What is being asked:
Copy out each line of the listing below in which the string "lines" occurs.

Stored data:

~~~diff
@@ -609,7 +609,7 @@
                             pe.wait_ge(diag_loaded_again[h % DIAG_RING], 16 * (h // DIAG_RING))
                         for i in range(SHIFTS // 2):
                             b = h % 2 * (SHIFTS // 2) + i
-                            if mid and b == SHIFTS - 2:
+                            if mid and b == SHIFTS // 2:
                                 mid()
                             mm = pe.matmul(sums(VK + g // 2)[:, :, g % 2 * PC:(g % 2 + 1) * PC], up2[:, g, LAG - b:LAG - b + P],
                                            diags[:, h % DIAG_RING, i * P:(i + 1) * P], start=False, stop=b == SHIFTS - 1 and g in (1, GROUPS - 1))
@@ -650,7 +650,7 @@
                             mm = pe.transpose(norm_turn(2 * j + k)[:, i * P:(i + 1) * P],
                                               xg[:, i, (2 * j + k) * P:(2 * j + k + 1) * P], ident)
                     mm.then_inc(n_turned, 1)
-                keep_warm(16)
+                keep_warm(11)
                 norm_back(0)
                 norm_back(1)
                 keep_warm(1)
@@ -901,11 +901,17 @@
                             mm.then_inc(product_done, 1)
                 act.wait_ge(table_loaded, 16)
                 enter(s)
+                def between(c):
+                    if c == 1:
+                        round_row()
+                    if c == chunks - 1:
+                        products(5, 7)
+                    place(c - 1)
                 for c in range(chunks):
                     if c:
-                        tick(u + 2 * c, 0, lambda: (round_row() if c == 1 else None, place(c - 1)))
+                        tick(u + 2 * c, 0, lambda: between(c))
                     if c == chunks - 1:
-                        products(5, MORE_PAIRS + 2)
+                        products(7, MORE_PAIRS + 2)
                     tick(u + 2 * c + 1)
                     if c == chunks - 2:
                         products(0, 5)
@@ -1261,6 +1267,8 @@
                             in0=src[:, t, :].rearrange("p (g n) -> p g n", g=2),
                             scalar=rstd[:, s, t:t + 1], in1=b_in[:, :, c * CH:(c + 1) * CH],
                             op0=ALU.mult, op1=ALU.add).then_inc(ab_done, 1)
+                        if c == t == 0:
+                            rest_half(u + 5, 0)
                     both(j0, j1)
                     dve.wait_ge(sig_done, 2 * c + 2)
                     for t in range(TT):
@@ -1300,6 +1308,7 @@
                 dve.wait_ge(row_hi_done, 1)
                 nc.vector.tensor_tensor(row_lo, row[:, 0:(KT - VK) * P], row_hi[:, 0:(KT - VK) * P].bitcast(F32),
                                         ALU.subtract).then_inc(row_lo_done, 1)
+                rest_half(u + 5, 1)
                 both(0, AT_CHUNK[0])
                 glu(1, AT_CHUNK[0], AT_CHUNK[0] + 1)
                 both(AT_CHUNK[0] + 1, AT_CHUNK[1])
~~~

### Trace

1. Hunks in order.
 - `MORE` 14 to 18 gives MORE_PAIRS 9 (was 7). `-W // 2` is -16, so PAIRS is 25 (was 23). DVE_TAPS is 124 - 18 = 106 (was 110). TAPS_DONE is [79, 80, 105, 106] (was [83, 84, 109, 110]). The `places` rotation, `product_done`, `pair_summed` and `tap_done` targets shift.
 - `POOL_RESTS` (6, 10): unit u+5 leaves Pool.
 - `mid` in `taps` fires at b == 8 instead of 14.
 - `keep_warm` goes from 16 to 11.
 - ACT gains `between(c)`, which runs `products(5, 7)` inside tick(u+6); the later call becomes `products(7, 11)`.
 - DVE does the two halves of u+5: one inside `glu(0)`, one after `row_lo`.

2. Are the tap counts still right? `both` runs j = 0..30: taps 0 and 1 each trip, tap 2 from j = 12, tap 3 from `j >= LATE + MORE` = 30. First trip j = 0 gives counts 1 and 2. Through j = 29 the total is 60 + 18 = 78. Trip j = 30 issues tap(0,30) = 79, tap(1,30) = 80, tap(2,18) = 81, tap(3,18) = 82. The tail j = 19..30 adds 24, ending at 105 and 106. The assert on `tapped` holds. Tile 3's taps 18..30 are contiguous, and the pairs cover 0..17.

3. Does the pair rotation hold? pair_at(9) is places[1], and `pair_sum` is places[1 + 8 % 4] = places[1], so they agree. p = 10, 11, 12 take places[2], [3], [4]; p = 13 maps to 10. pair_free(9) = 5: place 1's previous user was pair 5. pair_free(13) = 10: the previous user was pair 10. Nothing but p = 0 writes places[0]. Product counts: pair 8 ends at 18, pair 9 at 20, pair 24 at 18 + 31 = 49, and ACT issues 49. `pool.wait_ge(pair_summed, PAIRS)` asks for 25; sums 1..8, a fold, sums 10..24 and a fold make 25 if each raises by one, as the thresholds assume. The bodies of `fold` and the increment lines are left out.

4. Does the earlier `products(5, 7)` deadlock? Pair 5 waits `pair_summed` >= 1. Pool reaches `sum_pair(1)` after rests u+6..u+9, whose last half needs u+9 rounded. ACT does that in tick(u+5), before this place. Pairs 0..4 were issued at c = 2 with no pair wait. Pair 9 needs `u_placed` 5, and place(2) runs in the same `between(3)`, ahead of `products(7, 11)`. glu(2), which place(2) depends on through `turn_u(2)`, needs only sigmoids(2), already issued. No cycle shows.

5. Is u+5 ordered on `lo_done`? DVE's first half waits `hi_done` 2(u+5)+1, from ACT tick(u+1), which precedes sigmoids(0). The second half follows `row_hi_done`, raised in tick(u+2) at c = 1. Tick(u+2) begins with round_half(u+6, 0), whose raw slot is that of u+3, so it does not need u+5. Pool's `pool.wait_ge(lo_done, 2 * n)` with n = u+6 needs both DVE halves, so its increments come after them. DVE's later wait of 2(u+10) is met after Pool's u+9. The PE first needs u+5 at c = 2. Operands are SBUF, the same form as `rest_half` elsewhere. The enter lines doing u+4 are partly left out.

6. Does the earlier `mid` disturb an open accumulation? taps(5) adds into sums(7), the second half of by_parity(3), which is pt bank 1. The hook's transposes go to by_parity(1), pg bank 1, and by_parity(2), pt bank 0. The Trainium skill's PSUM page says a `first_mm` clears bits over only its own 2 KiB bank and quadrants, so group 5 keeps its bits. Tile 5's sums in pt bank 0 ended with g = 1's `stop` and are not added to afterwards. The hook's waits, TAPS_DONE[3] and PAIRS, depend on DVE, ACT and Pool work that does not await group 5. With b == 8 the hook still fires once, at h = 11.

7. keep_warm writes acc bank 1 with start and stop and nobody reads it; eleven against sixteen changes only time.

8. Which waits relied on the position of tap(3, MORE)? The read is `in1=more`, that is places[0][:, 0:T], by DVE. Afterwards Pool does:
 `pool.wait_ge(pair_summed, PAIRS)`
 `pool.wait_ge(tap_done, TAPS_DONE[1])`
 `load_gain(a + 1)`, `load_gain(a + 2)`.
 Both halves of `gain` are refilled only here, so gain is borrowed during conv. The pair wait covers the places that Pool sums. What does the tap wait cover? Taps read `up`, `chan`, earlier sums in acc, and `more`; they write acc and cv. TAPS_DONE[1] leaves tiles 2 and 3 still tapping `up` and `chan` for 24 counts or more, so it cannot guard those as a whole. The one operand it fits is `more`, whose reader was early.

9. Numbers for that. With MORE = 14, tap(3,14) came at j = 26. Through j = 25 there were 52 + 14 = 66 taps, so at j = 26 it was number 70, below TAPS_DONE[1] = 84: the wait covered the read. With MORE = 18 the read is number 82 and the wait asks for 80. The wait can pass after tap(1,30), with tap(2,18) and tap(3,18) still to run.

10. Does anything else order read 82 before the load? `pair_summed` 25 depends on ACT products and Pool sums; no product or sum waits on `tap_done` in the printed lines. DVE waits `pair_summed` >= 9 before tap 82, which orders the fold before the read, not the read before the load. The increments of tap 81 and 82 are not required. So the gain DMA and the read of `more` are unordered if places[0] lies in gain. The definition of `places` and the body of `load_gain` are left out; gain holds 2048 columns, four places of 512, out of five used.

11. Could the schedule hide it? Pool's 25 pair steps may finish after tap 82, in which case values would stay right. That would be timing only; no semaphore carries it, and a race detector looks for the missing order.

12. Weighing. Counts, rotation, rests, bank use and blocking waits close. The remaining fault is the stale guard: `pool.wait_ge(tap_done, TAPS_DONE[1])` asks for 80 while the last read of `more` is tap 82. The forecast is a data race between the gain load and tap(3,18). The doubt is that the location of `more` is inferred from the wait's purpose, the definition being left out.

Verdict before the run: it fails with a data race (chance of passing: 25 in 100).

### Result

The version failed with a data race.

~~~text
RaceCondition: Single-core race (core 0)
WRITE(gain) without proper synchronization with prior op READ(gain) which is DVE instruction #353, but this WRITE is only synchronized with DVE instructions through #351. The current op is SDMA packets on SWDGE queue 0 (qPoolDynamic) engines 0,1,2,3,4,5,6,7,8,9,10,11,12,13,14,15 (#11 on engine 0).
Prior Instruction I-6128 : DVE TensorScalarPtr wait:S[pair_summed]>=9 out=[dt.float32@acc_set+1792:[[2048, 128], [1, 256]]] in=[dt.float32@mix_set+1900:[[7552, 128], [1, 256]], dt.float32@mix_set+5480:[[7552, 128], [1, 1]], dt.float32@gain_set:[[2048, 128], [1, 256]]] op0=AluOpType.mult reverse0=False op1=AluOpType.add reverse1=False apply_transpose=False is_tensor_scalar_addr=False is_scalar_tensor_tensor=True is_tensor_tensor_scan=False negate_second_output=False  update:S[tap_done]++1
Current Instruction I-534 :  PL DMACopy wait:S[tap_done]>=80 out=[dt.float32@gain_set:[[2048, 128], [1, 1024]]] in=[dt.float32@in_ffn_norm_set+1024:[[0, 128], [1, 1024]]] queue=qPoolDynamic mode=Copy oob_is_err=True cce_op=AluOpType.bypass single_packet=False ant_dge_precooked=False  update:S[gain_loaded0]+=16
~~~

Answer space:
3. Does the pair rotation hold? pair_at(9) is places[1], and `pair_sum` is places[1 + 8 % 4] = places[1], so they agree. p = 10, 11, 12 take places[2], [3], [4]; p = 13 maps to 10. pair_free(9) = 5: place 1's previous user was pair 5. pair_free(13) = 10: the previous user was pair 10. Nothing but p = 0 writes places[0]. Product counts: pair 8 ends at 18, pair 9 at 20, pair 24 at 18 + 31 = 49, and ACT issues 49. `pool.wait_ge(pair_summed, PAIRS)` asks for 25; sums 1..8, a fold, sums 10..24 and a fold make 25 if each raises by one, as the thresholds assume. The bodies of `fold` and the increment lines are left out.
5. Is u+5 ordered on `lo_done`? DVE's first half waits `hi_done` 2(u+5)+1, from ACT tick(u+1), which precedes sigmoids(0). The second half follows `row_hi_done`, raised in tick(u+2) at c = 1. Tick(u+2) begins with round_half(u+6, 0), whose raw slot is that of u+3, so it does not need u+5. Pool's `pool.wait_ge(lo_done, 2 * n)` with n = u+6 needs both DVE halves, so its increments come after them. DVE's later wait of 2(u+10) is met after Pool's u+9. The PE first needs u+5 at c = 2. Operands are SBUF, the same form as `rest_half` elsewhere. The enter lines doing u+4 are partly left out.
10. Does anything else order read 82 before the load? `pair_summed` 25 depends on ACT products and Pool sums; no product or sum waits on `tap_done` in the printed lines. DVE waits `pair_summed` >= 9 before tap 82, which orders the fold before the read, not the read before the load. The increments of tap 81 and 82 are not required. So the gain DMA and the read of `more` are unordered if places[0] lies in gain. The definition of `places` and the body of `load_gain` are left out; gain holds 2048 columns, four places of 512, out of five used.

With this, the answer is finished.